Provided information:
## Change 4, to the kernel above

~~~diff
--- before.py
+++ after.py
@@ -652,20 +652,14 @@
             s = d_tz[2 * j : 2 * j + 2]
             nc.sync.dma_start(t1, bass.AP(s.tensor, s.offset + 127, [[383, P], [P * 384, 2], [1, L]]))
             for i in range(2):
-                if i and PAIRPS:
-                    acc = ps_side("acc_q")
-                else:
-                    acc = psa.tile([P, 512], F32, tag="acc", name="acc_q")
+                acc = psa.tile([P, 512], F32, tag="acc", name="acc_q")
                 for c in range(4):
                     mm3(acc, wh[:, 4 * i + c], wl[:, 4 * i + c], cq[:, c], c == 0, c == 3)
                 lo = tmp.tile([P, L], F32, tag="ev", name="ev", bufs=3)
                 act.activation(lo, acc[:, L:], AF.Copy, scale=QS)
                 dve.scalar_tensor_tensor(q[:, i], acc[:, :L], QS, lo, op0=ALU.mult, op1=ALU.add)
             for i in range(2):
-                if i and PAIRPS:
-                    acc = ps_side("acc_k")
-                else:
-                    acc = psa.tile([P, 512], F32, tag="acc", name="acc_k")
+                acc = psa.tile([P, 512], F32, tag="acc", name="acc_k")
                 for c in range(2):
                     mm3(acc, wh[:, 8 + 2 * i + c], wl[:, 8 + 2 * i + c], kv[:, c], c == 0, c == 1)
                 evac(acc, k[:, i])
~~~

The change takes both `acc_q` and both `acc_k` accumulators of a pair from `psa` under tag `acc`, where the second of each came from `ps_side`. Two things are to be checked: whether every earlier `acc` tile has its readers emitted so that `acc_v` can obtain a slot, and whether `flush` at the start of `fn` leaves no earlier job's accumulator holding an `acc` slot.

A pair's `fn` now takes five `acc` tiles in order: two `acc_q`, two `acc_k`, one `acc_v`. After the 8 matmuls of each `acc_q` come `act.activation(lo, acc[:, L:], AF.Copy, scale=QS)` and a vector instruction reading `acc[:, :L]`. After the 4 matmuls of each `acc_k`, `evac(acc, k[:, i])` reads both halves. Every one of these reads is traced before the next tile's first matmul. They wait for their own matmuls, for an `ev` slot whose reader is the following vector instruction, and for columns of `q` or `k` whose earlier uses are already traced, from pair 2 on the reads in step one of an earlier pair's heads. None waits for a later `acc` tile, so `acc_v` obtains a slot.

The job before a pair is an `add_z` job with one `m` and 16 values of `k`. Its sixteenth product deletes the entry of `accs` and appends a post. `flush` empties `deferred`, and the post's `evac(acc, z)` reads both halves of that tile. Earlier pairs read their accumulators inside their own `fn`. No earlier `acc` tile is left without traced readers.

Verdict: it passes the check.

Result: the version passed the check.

Problem to solve: If a line in the listing holds the word "range", list that line.

Answer for this exercise:
             for i in range(2):
                 for c in range(4):
             for i in range(2):
                 for c in range(2):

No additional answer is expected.